TASK DETAILS –
Find the line with "-165,22 +165,18 @@" in the entries below, then reproduce it and every line after it down to and including the line with "allow_small_or_imprecise_dtypes=True)", exactly.
++++++++
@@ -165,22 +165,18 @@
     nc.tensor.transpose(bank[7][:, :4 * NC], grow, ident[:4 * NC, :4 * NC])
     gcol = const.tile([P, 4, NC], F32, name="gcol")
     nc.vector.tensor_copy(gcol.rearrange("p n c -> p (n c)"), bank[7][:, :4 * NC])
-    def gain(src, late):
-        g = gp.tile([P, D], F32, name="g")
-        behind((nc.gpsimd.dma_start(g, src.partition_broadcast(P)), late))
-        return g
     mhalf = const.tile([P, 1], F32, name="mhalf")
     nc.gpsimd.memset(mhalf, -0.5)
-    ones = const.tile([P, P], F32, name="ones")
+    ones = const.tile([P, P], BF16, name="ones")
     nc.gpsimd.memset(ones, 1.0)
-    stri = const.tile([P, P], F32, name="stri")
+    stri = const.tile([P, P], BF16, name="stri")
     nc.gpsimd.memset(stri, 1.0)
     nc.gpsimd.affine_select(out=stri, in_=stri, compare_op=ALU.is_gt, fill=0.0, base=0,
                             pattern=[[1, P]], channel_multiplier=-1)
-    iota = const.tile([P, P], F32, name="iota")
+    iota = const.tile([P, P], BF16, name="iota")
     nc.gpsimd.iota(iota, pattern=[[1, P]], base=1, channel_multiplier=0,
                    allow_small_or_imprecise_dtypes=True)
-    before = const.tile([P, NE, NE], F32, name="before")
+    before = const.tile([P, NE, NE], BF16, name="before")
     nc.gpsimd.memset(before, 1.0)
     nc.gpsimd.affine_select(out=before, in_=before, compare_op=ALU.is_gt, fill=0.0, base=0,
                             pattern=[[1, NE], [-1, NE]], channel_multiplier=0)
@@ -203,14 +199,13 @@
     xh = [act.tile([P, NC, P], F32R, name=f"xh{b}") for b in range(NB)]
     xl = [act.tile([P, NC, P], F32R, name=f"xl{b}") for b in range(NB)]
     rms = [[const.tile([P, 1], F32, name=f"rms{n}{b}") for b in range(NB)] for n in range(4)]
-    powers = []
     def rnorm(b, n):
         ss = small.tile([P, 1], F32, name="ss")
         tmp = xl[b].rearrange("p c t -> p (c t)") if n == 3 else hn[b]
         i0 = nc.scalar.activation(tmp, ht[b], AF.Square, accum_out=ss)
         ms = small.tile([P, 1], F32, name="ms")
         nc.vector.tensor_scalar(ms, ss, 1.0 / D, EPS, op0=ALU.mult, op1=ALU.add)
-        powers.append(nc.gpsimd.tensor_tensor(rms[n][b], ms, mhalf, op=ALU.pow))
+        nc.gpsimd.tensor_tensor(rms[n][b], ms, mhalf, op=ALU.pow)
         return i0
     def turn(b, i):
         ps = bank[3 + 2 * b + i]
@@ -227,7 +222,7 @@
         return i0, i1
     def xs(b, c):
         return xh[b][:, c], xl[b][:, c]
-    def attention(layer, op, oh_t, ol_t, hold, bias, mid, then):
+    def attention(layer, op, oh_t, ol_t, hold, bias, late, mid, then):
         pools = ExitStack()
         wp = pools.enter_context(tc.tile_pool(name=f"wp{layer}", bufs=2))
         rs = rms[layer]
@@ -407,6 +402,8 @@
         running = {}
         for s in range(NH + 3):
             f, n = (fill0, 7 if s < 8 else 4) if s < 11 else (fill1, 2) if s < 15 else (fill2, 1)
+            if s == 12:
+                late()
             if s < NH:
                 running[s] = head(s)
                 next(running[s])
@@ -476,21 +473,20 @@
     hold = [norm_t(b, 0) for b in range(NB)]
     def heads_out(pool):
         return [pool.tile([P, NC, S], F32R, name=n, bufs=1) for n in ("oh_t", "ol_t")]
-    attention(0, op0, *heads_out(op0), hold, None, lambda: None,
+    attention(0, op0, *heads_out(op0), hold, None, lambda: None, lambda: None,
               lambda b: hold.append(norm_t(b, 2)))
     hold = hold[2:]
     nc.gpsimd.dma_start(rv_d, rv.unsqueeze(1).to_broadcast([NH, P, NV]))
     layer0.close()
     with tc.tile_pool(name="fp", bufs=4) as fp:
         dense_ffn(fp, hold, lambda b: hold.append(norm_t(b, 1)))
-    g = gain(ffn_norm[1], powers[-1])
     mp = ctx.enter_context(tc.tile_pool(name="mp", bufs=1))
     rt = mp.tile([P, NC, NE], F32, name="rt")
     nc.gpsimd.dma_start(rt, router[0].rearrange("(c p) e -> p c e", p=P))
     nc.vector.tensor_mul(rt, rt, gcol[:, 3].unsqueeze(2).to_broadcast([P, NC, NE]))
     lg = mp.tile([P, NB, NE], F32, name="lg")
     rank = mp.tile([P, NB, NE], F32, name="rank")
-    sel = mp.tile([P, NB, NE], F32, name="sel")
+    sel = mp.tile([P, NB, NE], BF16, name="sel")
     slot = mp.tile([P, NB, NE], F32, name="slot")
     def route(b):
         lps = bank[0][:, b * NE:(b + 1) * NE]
++++++++
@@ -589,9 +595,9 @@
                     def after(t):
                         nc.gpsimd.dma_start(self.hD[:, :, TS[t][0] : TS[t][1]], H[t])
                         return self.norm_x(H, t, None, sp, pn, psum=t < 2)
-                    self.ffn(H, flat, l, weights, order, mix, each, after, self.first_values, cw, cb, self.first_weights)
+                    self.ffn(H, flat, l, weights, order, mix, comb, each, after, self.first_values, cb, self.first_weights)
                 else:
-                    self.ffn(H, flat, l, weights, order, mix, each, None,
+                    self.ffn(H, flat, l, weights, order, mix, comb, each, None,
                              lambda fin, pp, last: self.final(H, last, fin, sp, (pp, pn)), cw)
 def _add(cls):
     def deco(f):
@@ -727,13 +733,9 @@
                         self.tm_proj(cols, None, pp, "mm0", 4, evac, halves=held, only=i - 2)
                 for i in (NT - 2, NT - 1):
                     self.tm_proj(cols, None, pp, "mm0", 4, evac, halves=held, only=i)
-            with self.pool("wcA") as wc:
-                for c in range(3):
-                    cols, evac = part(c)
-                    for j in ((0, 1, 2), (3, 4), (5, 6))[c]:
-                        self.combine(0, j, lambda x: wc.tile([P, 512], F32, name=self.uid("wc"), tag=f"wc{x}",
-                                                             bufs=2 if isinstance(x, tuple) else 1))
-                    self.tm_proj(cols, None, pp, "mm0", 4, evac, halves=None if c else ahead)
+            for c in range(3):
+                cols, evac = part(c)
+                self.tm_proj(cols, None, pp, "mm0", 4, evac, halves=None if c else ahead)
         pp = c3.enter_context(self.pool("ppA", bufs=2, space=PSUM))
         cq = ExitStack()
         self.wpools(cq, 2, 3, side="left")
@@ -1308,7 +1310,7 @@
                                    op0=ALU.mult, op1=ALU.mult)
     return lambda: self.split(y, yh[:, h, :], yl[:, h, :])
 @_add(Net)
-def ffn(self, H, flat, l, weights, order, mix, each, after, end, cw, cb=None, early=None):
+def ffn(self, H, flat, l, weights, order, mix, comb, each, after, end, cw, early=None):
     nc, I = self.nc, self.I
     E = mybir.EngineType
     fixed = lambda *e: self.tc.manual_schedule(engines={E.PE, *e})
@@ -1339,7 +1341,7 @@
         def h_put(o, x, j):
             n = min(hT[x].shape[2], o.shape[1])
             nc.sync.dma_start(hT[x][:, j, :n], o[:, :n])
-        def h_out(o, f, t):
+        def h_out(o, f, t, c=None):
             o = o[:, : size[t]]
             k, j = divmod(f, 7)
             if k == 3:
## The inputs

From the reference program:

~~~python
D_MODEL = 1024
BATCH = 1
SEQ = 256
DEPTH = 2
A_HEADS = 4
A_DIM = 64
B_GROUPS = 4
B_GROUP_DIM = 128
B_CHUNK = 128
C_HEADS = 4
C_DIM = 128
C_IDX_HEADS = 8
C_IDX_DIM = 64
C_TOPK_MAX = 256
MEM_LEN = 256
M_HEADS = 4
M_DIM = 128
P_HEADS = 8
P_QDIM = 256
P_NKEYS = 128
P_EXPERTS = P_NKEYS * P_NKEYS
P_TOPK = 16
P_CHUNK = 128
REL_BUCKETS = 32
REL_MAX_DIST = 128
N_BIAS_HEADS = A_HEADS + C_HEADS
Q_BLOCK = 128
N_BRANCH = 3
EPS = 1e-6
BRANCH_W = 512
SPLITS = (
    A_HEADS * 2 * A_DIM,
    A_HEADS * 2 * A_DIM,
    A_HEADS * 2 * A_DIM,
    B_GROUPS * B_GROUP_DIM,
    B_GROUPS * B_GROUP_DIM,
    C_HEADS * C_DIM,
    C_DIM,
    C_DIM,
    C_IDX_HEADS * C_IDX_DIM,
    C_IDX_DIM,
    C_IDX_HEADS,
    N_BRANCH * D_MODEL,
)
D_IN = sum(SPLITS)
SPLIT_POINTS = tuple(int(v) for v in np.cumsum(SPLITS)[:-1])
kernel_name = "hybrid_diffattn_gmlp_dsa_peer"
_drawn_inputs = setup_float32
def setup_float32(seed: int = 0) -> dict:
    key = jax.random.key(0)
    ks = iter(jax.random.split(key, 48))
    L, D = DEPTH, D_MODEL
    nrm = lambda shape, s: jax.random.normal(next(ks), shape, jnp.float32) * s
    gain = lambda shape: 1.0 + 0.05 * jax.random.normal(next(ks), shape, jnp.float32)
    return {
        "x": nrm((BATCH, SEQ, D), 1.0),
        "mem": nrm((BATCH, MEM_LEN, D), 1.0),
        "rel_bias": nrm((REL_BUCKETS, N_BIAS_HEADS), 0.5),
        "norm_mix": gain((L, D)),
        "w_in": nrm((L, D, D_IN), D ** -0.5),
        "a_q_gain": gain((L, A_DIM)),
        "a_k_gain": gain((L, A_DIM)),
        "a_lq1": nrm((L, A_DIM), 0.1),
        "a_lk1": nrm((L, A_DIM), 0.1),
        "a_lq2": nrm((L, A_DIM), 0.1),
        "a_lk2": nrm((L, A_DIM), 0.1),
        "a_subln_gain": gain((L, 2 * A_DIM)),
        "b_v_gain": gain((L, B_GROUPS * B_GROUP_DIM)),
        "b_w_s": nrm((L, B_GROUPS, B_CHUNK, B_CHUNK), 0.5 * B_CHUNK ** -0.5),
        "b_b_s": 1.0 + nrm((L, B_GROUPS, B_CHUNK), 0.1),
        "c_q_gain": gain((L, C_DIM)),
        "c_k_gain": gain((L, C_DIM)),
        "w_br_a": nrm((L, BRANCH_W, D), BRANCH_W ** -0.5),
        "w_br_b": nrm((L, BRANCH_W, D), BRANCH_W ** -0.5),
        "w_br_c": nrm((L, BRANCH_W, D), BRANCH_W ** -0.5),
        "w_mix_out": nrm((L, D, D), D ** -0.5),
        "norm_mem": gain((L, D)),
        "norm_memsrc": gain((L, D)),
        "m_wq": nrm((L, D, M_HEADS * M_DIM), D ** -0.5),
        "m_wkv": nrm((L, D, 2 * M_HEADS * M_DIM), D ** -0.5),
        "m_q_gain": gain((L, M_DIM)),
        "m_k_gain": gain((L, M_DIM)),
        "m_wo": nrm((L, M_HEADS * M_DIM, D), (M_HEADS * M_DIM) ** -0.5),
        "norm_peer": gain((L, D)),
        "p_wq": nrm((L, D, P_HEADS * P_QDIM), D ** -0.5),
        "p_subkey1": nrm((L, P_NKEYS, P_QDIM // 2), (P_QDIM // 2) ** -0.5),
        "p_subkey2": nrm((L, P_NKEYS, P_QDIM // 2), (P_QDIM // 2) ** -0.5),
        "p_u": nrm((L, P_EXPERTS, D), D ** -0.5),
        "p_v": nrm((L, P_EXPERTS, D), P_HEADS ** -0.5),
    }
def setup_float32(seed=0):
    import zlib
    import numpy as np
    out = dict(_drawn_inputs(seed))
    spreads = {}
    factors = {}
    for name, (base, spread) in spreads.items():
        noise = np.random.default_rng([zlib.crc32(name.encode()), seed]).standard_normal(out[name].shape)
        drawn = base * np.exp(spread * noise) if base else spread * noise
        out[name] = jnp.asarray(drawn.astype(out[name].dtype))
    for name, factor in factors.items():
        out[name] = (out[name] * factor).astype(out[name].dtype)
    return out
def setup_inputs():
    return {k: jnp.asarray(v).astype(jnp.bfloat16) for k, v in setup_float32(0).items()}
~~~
++++++++
TASK ANSWER –
@@ -165,22 +165,18 @@
     nc.tensor.transpose(bank[7][:, :4 * NC], grow, ident[:4 * NC, :4 * NC])
     gcol = const.tile([P, 4, NC], F32, name="gcol")
     nc.vector.tensor_copy(gcol.rearrange("p n c -> p (n c)"), bank[7][:, :4 * NC])
-    def gain(src, late):
-        g = gp.tile([P, D], F32, name="g")
-        behind((nc.gpsimd.dma_start(g, src.partition_broadcast(P)), late))
-        return g
     mhalf = const.tile([P, 1], F32, name="mhalf")
     nc.gpsimd.memset(mhalf, -0.5)
-    ones = const.tile([P, P], F32, name="ones")
+    ones = const.tile([P, P], BF16, name="ones")
     nc.gpsimd.memset(ones, 1.0)
-    stri = const.tile([P, P], F32, name="stri")
+    stri = const.tile([P, P], BF16, name="stri")
     nc.gpsimd.memset(stri, 1.0)
     nc.gpsimd.affine_select(out=stri, in_=stri, compare_op=ALU.is_gt, fill=0.0, base=0,
                             pattern=[[1, P]], channel_multiplier=-1)
-    iota = const.tile([P, P], F32, name="iota")
+    iota = const.tile([P, P], BF16, name="iota")
     nc.gpsimd.iota(iota, pattern=[[1, P]], base=1, channel_multiplier=0,
                    allow_small_or_imprecise_dtypes=True)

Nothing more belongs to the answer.